● WORK TASK
Once the line with "8. Space: growth" is found in the data, output it and each following line exactly, up to and including the line with "9. Are the reordered", and nothing before or after.

● DATA SUPPLIED
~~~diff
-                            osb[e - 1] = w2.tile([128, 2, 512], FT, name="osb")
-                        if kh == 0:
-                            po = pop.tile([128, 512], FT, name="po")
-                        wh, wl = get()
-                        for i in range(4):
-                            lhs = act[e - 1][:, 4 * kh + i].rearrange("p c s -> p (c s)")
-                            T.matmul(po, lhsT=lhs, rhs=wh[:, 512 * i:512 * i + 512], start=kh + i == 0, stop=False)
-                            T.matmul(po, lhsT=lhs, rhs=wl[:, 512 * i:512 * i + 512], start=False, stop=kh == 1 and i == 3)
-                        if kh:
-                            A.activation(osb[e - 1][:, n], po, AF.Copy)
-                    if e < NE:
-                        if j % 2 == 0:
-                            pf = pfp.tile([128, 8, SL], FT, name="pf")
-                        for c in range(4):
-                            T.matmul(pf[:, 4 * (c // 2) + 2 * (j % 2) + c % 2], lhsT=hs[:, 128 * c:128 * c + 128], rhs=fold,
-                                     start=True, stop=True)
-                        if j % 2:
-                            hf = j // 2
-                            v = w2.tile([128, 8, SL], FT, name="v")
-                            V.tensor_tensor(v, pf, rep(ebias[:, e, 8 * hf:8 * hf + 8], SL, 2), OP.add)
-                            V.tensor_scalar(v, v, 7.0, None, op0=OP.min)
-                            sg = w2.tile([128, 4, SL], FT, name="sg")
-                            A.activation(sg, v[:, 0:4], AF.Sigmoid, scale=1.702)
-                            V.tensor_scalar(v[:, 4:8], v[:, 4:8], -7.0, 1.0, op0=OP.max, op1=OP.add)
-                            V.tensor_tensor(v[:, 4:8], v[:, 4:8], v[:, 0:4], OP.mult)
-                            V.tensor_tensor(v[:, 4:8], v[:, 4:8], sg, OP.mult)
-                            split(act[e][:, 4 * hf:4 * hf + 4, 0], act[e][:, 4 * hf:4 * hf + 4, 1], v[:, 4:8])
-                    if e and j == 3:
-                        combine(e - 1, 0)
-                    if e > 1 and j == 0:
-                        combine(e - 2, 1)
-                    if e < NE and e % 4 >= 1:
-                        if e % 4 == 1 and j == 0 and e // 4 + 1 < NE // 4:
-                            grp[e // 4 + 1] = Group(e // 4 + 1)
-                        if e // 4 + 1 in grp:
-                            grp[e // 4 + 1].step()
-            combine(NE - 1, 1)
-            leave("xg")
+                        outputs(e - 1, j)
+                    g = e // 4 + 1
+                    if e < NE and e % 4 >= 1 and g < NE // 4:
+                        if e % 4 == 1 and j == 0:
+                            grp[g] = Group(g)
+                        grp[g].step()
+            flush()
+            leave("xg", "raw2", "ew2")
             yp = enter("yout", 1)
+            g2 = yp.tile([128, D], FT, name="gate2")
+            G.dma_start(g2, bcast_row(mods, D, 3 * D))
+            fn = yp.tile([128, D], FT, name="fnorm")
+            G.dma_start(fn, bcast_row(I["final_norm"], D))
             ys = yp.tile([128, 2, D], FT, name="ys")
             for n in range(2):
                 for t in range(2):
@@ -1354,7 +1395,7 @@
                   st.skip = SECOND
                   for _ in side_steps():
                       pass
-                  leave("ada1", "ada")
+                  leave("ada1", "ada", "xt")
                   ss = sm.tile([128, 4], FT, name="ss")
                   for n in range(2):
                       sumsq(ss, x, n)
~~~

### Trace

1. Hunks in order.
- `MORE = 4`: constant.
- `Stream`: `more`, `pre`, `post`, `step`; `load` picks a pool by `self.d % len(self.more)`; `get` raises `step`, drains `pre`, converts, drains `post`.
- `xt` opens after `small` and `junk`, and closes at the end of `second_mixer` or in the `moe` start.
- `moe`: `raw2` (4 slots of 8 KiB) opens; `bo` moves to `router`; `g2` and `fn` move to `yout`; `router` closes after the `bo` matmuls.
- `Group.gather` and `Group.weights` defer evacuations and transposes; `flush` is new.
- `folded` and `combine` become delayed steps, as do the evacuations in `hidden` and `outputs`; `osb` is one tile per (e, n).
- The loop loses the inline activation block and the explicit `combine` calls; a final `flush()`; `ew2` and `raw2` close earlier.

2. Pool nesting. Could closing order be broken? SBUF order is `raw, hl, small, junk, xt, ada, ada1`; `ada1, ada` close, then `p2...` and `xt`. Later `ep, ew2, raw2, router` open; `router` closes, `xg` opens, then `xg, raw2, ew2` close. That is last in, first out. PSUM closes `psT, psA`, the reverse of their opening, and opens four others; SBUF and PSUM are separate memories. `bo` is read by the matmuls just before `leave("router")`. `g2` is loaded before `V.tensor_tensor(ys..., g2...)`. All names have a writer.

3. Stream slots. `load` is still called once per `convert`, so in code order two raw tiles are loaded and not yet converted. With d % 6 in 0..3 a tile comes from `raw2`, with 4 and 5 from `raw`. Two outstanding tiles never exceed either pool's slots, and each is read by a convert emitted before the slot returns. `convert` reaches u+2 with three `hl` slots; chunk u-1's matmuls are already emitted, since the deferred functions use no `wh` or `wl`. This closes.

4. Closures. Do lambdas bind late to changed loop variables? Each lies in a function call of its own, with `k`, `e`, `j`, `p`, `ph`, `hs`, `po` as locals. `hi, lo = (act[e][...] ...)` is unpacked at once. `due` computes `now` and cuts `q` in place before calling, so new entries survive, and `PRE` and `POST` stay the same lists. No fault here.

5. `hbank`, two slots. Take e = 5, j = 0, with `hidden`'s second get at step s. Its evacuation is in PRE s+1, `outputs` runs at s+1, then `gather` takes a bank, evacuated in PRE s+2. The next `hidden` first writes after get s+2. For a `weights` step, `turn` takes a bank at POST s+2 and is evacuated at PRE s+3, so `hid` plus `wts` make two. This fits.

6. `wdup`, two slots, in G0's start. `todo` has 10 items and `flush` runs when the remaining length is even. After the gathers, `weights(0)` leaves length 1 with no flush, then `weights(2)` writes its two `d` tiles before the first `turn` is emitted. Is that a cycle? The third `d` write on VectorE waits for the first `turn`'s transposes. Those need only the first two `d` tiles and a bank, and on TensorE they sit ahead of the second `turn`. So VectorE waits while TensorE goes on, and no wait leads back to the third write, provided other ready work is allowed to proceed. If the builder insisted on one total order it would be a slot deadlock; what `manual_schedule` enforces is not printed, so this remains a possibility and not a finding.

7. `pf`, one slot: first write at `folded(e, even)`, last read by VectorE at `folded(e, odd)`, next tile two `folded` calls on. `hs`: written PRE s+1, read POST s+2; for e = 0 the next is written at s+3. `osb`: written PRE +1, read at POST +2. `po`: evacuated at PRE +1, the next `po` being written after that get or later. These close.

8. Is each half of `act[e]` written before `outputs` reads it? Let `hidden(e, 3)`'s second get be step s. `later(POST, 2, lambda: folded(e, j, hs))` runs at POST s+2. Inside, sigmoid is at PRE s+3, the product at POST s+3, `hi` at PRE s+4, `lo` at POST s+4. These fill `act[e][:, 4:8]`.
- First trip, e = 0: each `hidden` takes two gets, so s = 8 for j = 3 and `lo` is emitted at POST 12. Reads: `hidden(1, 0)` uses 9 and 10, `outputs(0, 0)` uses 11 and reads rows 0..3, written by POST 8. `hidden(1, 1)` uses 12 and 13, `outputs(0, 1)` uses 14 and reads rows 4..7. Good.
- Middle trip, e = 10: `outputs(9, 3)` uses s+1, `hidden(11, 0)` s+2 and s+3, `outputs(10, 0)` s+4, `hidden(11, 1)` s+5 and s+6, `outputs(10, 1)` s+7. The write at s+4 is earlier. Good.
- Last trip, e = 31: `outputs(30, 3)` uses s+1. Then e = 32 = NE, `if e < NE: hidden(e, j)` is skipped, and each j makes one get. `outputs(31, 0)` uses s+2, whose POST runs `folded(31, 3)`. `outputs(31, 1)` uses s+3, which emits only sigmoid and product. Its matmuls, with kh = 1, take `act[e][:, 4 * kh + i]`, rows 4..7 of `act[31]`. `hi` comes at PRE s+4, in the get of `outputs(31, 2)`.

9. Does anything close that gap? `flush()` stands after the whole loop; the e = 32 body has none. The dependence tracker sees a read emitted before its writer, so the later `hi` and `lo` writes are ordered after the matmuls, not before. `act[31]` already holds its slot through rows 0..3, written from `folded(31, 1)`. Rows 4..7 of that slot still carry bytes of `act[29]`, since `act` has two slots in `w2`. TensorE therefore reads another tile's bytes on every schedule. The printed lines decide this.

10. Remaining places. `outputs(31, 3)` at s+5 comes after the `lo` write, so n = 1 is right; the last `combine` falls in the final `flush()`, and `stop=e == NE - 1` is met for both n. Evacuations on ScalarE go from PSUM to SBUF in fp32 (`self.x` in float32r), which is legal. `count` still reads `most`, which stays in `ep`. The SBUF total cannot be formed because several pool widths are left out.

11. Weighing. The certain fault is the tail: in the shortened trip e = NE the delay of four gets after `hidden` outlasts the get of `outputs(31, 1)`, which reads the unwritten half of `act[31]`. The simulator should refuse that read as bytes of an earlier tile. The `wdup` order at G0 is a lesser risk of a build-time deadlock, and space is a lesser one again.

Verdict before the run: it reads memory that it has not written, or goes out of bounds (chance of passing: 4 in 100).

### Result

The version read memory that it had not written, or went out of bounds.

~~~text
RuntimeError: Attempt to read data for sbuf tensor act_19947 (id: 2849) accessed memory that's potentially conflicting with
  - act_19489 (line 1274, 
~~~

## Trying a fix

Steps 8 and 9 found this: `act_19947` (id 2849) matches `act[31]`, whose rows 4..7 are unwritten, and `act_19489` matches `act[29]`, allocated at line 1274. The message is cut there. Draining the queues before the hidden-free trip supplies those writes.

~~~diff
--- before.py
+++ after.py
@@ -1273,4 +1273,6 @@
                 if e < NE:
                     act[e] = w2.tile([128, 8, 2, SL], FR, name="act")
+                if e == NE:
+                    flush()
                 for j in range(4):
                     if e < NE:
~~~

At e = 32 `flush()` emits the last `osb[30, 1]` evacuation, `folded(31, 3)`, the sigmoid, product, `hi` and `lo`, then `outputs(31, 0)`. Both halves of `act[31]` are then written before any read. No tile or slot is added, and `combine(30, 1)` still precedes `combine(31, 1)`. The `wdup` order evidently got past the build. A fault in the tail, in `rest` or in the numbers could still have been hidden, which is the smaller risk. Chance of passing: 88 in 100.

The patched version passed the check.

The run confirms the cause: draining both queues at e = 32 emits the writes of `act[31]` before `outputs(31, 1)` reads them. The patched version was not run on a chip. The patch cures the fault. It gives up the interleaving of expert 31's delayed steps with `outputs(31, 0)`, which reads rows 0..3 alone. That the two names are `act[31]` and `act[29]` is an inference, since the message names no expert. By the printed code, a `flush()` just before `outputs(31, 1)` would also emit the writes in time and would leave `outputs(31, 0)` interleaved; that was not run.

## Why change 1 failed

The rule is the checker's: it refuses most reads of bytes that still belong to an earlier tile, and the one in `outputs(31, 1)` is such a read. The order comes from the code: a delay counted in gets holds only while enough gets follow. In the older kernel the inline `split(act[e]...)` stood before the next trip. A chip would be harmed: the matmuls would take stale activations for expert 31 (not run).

---

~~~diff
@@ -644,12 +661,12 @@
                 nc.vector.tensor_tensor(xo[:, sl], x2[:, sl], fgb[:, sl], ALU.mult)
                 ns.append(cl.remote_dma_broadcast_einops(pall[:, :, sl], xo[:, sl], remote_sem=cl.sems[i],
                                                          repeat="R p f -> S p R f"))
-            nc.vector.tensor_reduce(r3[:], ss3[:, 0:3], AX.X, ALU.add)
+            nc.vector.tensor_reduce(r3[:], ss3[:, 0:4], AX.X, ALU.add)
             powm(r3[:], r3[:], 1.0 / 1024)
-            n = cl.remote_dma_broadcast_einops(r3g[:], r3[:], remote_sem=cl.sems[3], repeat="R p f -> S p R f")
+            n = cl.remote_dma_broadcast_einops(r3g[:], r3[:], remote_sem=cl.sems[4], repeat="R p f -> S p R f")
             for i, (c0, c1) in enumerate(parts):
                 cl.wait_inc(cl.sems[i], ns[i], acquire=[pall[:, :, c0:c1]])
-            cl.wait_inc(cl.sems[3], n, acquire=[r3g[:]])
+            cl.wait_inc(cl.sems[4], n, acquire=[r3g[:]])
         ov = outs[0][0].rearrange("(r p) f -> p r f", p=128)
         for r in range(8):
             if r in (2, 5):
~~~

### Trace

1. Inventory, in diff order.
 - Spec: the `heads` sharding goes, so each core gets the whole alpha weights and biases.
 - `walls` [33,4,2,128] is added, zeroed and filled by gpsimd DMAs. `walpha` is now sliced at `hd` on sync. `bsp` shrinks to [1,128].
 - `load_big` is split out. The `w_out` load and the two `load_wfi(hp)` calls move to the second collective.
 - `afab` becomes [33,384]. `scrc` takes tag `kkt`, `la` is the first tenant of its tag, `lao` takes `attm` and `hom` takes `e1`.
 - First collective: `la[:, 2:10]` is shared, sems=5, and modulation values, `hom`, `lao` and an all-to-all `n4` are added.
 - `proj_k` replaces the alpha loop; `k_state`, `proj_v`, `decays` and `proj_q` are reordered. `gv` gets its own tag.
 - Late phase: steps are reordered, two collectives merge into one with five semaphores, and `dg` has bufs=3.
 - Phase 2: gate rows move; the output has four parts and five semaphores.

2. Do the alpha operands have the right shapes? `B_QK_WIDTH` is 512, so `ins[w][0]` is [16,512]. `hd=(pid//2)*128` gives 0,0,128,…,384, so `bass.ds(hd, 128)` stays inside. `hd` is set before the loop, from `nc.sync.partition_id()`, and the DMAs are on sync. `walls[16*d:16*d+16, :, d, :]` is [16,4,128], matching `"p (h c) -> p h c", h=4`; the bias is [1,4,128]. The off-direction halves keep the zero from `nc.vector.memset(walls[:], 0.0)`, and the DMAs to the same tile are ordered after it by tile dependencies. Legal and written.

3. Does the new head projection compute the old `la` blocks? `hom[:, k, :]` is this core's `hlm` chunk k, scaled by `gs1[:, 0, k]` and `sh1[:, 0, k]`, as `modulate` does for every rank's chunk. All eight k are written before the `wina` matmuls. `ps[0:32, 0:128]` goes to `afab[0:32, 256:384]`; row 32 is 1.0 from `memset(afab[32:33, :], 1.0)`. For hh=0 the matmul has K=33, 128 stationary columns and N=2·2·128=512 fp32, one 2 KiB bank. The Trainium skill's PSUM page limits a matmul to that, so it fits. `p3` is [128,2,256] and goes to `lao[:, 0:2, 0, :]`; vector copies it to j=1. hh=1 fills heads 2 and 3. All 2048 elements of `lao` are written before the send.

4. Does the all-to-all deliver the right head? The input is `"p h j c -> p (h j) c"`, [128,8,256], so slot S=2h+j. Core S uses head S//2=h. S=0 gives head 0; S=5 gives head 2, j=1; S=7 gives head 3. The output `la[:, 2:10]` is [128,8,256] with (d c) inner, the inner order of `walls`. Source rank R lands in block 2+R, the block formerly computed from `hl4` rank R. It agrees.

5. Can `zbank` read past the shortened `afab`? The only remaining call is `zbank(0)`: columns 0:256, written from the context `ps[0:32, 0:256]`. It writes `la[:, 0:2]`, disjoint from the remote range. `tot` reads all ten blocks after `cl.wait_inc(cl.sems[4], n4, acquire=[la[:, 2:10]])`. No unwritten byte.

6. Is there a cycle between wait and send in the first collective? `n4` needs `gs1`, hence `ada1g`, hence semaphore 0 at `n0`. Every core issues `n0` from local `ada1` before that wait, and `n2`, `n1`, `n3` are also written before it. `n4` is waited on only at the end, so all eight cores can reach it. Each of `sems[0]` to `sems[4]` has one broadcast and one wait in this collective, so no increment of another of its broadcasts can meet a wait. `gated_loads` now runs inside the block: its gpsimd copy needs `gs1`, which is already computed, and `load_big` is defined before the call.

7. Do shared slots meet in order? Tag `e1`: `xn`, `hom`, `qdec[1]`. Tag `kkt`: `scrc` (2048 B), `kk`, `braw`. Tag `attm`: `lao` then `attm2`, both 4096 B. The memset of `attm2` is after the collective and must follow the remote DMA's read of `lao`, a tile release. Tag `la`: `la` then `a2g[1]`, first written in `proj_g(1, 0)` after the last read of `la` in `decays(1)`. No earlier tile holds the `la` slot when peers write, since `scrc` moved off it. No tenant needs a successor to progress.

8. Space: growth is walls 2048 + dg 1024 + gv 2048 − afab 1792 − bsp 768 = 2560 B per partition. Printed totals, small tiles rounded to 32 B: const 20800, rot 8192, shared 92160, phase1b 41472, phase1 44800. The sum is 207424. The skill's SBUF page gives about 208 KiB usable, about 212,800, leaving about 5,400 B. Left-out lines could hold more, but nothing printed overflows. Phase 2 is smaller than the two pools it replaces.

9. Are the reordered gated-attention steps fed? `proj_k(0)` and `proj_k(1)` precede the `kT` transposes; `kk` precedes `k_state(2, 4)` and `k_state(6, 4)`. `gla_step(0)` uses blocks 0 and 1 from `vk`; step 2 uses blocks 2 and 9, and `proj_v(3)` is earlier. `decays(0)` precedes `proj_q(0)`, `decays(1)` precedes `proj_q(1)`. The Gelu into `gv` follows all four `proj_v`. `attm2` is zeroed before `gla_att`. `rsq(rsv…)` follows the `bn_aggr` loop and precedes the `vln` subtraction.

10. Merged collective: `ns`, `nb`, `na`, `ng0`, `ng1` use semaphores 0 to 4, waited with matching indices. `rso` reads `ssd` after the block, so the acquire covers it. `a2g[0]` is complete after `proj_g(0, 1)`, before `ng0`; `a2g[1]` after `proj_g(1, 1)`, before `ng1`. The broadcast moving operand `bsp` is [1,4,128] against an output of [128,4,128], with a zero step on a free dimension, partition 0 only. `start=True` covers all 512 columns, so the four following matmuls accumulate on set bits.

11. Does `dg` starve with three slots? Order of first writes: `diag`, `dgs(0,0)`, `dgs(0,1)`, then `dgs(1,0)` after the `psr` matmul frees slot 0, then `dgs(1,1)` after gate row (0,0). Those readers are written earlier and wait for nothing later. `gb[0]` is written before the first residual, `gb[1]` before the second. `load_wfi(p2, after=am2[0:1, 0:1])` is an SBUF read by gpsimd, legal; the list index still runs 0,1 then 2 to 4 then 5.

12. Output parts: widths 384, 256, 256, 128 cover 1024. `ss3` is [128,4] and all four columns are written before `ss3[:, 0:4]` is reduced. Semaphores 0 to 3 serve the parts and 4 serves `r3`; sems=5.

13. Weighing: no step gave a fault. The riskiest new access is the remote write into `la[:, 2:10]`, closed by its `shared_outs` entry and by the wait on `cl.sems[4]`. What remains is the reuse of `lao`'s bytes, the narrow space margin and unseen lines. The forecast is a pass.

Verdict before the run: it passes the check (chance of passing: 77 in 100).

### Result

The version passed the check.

● COMPLETED TASK
8. Space: growth is walls 2048 + dg 1024 + gv 2048 − afab 1792 − bsp 768 = 2560 B per partition. Printed totals, small tiles rounded to 32 B: const 20800, rot 8192, shared 92160, phase1b 41472, phase1 44800. The sum is 207424. The skill's SBUF page gives about 208 KiB usable, about 212,800, leaving about 5,400 B. Left-out lines could hold more, but nothing printed overflows. Phase 2 is smaller than the two pools it replaces.

9. Are the reordered gated-attention steps fed? `proj_k(0)` and `proj_k(1)` precede the `kT` transposes; `kk` precedes `k_state(2, 4)` and `k_state(6, 4)`. `gla_step(0)` uses blocks 0 and 1 from `vk`; step 2 uses blocks 2 and 9, and `proj_v(3)` is earlier. `decays(0)` precedes `proj_q(0)`, `decays(1)` precedes `proj_q(1)`. The Gelu into `gv` follows all four `proj_v`. `attm2` is zeroed before `gla_att`. `rsq(rsv…)` follows the `bn_aggr` loop and precedes the `vln` subtraction.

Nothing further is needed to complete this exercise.